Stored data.
%%

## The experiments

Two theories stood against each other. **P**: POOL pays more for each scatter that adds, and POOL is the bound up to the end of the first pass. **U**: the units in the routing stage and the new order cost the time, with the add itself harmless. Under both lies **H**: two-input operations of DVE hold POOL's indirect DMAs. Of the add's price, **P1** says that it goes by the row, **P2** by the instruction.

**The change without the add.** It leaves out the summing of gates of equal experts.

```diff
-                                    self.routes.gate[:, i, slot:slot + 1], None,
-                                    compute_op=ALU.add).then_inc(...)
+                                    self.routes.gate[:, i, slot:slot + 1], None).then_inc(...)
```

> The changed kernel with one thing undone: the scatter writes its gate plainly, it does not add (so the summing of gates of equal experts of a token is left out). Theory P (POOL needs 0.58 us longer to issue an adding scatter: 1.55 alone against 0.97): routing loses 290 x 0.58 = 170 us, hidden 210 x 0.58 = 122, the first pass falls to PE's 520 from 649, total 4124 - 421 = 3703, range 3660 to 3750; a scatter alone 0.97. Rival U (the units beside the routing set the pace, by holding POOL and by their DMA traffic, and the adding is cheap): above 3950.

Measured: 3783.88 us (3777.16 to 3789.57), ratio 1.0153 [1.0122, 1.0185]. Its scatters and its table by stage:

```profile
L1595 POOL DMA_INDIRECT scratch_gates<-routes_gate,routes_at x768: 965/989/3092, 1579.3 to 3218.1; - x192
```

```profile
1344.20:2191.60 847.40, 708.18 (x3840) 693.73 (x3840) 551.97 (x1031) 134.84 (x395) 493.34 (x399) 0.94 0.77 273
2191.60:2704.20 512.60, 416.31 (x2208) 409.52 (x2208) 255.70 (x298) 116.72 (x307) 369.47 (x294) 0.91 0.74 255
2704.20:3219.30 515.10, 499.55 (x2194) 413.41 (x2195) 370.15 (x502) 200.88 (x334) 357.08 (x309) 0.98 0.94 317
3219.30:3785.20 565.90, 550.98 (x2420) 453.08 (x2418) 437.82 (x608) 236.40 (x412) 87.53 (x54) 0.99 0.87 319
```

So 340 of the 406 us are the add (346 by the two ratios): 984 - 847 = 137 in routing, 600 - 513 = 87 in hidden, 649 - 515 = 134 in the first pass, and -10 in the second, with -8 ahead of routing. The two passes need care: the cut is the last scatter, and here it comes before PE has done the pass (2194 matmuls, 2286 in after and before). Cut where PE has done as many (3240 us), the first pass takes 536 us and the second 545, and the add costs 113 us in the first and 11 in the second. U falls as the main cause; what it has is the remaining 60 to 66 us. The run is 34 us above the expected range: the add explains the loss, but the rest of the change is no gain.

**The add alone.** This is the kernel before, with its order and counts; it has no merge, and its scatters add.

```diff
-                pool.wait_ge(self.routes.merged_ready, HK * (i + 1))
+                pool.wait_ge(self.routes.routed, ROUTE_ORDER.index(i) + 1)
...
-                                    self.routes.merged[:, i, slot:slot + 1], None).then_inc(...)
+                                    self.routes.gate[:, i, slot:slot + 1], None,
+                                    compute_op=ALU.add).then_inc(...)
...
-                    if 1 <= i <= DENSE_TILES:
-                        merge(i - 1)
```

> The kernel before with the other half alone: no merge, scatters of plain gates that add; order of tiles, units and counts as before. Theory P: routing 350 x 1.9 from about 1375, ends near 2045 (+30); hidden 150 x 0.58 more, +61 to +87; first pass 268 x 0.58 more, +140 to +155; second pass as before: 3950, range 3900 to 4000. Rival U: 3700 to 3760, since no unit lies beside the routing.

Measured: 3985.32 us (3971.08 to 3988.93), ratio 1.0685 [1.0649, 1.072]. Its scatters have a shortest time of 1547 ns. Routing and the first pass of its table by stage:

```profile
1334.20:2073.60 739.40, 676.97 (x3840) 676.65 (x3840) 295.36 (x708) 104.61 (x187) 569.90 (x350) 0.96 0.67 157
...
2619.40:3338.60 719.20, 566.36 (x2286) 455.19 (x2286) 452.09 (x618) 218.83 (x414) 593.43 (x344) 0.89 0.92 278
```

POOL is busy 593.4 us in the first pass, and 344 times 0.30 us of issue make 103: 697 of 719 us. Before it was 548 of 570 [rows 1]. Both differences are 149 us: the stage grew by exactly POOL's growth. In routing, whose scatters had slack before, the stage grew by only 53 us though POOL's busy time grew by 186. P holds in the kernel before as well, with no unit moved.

%%
%%

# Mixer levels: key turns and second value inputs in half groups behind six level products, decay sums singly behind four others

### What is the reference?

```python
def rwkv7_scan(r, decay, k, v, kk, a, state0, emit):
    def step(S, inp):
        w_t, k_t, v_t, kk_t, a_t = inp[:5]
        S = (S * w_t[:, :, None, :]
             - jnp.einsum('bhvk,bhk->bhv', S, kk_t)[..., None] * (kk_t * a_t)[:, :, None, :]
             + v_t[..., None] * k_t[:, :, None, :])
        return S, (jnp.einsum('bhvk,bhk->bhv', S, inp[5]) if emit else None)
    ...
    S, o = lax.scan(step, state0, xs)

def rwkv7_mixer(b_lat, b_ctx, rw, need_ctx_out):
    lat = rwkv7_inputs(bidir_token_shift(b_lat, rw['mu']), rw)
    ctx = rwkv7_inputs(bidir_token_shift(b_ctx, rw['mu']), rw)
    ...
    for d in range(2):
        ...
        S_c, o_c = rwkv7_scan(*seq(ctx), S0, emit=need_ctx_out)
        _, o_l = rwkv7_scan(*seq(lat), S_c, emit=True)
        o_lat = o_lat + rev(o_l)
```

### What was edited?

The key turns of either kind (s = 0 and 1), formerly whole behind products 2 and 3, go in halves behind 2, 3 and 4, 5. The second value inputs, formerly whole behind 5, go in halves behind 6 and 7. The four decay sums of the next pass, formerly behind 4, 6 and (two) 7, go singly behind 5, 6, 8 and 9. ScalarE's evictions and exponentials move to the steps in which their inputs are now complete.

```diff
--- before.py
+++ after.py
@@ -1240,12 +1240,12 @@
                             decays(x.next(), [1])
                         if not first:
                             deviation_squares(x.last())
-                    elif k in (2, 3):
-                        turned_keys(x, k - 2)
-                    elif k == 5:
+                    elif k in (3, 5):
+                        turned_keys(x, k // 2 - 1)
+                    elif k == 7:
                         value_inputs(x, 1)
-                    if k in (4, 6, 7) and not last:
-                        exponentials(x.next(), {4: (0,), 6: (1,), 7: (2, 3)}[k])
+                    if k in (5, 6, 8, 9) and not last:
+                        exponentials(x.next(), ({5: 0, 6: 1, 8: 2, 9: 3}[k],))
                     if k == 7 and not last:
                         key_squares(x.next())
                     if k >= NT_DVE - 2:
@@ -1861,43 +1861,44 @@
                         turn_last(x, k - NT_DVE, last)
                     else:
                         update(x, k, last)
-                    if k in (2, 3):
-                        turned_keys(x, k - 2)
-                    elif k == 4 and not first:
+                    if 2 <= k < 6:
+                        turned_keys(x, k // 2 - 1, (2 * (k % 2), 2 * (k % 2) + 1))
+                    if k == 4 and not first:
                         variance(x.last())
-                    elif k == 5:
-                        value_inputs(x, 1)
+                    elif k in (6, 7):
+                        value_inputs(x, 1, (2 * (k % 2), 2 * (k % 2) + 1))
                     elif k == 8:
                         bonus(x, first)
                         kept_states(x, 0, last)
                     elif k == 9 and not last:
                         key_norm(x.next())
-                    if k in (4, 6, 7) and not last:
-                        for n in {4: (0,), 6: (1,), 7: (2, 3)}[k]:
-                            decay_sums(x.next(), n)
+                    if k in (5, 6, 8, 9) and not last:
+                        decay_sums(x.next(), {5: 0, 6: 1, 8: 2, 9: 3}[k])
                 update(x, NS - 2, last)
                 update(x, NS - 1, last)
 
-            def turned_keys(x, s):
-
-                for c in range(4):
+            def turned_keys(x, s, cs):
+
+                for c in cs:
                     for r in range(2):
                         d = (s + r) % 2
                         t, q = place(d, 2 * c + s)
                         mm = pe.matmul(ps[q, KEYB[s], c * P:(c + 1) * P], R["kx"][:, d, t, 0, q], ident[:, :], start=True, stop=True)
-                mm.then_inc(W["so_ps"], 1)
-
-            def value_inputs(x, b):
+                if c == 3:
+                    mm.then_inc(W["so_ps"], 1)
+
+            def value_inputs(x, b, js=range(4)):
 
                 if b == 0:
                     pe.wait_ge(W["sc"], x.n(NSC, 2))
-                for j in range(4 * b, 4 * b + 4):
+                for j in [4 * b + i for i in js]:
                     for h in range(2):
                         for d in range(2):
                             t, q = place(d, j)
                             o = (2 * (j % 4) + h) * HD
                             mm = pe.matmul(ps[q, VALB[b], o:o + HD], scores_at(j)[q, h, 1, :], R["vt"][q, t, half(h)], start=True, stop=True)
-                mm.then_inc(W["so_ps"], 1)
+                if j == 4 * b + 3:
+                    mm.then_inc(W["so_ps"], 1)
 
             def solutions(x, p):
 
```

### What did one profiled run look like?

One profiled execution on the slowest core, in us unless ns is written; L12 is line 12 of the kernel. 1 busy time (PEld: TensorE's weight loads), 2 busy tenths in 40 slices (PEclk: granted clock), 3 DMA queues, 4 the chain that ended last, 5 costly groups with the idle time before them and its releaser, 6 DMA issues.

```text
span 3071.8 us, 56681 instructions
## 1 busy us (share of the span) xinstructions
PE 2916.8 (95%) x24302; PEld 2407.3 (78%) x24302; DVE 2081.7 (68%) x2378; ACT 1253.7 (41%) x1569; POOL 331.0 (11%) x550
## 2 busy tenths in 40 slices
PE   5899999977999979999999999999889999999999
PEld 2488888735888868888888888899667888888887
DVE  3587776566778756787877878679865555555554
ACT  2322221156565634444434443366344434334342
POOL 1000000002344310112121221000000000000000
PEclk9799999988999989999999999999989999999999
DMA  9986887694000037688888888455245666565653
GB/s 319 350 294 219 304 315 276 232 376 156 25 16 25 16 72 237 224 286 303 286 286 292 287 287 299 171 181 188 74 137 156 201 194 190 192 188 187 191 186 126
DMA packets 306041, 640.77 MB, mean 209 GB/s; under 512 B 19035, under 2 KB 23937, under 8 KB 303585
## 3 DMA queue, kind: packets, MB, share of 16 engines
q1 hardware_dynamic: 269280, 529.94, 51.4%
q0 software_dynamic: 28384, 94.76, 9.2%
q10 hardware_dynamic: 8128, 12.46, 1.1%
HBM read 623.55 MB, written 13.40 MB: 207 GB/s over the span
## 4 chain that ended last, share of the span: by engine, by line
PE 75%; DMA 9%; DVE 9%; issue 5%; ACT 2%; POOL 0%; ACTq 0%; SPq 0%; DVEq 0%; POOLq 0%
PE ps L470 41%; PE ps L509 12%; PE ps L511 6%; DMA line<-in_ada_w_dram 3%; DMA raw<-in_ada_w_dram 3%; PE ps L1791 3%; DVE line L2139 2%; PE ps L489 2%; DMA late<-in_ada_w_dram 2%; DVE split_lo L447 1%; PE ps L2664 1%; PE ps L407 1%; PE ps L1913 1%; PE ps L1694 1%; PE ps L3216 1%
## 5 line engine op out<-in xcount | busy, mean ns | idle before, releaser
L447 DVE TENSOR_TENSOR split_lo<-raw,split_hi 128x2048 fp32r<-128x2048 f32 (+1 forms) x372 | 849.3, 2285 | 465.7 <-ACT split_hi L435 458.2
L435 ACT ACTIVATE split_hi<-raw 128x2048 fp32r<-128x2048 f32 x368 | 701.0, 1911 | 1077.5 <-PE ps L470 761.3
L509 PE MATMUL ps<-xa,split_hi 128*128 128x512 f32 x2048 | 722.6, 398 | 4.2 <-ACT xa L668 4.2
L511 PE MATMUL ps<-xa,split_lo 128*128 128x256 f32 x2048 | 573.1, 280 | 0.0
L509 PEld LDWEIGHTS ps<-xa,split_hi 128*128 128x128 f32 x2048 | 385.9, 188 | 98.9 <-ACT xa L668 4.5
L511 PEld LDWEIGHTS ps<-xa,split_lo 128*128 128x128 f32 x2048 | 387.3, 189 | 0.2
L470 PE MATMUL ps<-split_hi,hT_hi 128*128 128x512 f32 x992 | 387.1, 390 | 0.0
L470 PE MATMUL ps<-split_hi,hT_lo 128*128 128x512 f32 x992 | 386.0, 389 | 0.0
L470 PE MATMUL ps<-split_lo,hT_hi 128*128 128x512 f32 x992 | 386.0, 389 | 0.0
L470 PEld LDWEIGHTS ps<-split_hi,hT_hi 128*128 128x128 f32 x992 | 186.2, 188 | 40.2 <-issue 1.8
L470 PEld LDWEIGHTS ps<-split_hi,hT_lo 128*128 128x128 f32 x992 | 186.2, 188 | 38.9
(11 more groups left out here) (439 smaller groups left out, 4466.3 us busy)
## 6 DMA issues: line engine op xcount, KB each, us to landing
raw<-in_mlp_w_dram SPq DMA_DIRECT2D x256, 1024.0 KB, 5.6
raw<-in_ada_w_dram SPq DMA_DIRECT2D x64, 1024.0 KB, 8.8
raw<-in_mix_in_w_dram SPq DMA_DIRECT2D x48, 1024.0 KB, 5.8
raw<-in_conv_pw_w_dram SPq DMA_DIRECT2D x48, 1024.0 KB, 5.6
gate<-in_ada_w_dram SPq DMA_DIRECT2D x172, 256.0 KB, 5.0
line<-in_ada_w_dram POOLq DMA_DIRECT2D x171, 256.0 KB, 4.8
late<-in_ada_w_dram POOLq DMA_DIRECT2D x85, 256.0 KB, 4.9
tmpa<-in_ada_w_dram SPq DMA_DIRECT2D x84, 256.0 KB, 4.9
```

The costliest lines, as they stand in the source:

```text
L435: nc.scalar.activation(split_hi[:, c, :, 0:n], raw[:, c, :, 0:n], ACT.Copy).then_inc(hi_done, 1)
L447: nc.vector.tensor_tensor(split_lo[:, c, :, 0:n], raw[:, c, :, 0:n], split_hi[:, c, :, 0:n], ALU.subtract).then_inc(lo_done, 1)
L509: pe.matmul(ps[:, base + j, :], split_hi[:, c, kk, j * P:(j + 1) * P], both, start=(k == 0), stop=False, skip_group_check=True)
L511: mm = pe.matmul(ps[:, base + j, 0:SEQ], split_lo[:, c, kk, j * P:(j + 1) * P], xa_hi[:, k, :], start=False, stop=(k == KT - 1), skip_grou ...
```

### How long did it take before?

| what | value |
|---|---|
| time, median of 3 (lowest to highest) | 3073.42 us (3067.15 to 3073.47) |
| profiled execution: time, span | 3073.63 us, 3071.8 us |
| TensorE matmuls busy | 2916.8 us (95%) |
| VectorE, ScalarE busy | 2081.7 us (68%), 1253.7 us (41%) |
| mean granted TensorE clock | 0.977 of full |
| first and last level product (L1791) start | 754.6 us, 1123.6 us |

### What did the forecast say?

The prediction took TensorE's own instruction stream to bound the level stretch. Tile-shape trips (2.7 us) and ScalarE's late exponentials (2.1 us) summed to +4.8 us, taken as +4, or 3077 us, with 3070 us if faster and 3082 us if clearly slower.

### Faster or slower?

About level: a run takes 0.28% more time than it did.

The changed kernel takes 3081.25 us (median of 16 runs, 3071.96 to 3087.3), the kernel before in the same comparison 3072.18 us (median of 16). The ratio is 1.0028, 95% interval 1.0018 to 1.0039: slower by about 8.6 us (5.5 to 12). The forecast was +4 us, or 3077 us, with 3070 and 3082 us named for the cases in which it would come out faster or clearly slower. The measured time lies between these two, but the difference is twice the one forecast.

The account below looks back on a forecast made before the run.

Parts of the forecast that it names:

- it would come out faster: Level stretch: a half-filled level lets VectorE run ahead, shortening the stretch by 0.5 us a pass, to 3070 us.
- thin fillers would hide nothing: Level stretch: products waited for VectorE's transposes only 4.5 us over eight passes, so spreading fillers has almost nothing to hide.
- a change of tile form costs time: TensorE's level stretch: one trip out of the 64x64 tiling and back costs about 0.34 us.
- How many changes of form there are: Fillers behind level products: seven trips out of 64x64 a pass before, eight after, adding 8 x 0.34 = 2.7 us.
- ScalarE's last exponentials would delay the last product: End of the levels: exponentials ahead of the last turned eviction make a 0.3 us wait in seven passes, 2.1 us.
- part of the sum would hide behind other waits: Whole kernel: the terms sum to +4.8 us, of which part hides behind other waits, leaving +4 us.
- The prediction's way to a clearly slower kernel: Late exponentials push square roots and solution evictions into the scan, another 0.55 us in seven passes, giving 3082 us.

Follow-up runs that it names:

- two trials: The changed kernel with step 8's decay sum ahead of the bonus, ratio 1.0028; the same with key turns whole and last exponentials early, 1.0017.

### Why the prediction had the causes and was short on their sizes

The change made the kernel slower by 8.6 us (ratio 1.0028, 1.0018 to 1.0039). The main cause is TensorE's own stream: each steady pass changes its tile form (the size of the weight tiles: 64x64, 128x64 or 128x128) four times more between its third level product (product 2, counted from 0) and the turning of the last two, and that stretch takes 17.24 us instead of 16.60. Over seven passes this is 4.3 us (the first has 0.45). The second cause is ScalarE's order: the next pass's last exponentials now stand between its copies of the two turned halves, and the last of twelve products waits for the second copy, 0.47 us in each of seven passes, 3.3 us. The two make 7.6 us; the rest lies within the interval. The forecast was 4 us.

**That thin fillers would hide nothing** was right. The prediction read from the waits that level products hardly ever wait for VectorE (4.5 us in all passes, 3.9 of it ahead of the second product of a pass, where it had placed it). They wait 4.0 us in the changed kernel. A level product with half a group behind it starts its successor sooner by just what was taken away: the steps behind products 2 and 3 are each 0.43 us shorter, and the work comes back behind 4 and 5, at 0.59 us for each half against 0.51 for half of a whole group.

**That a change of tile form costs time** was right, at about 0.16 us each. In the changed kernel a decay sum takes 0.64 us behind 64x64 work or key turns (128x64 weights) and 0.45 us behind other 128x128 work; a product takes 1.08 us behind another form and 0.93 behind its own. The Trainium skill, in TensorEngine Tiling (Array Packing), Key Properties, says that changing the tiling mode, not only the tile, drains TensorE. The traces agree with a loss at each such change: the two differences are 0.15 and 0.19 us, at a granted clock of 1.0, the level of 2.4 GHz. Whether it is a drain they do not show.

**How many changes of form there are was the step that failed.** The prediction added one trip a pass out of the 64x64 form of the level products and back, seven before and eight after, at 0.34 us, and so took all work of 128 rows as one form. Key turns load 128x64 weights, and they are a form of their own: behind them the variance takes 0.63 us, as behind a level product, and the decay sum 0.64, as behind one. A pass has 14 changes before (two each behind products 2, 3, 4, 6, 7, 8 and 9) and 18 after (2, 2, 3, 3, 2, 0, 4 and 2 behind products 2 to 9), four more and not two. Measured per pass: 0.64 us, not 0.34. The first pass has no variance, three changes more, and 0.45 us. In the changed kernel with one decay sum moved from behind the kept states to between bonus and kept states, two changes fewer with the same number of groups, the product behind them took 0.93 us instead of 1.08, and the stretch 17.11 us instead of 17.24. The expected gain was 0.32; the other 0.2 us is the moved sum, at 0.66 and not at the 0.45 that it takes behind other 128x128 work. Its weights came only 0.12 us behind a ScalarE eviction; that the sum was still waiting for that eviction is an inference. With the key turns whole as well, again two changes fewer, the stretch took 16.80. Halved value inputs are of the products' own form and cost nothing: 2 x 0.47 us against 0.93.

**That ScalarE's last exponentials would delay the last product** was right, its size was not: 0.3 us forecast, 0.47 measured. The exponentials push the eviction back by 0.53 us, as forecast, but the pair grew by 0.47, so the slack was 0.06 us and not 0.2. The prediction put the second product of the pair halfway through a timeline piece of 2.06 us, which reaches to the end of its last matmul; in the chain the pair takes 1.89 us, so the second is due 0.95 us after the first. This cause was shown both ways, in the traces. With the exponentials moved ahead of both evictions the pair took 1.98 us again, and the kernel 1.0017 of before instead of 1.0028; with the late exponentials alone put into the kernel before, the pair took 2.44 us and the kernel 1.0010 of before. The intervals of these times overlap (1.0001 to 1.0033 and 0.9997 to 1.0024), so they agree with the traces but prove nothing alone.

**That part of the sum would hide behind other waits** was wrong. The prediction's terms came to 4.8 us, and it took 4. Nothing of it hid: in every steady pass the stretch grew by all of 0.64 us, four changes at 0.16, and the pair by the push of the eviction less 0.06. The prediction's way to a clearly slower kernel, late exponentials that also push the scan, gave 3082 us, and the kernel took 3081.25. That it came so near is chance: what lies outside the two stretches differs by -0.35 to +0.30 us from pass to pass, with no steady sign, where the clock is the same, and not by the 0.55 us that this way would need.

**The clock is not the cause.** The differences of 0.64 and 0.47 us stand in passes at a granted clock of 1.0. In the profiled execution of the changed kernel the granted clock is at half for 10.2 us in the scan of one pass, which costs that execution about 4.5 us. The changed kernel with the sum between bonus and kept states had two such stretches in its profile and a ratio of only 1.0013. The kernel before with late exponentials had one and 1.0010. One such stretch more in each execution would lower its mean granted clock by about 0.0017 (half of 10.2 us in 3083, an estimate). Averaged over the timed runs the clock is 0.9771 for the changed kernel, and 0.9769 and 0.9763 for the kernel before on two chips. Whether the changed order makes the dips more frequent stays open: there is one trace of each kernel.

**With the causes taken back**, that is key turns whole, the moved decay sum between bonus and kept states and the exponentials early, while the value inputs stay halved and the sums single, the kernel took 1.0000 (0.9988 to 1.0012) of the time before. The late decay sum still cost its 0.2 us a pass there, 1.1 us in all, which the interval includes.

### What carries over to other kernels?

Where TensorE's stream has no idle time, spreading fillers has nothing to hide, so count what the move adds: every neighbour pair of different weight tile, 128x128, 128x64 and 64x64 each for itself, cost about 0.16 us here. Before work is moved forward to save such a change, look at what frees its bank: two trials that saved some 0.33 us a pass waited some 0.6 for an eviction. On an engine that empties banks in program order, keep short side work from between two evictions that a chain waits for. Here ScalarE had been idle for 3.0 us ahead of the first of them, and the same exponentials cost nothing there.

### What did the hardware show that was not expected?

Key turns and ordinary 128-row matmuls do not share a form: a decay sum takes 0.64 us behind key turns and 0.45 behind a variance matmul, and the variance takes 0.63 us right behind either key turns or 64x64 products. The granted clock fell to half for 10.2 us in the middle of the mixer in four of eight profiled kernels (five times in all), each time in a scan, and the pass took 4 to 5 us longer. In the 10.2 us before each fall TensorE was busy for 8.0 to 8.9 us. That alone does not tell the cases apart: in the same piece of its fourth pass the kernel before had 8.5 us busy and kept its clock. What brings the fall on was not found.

%%

Task prompt.
Every line above from the line with "The account below" to the line with "- The prediction's", inclusive, must be returned exactly; no other line belongs in the reply.

Solution below.
The account below looks back on a forecast made before the run.

Parts of the forecast that it names:

- it would come out faster: Level stretch: a half-filled level lets VectorE run ahead, shortening the stretch by 0.5 us a pass, to 3070 us.
- thin fillers would hide nothing: Level stretch: products waited for VectorE's transposes only 4.5 us over eight passes, so spreading fillers has almost nothing to hide.
- a change of tile form costs time: TensorE's level stretch: one trip out of the 64x64 tiling and back costs about 0.34 us.
- How many changes of form there are: Fillers behind level products: seven trips out of 64x64 a pass before, eight after, adding 8 x 0.34 = 2.7 us.
- ScalarE's last exponentials would delay the last product: End of the levels: exponentials ahead of the last turned eviction make a 0.3 us wait in seven passes, 2.1 us.
- part of the sum would hide behind other waits: Whole kernel: the terms sum to +4.8 us, of which part hides behind other waits, leaving +4 us.
- The prediction's way to a clearly slower kernel: Late exponentials push square roots and solution evictions into the scan, another 0.55 us in seven passes, giving 3082 us.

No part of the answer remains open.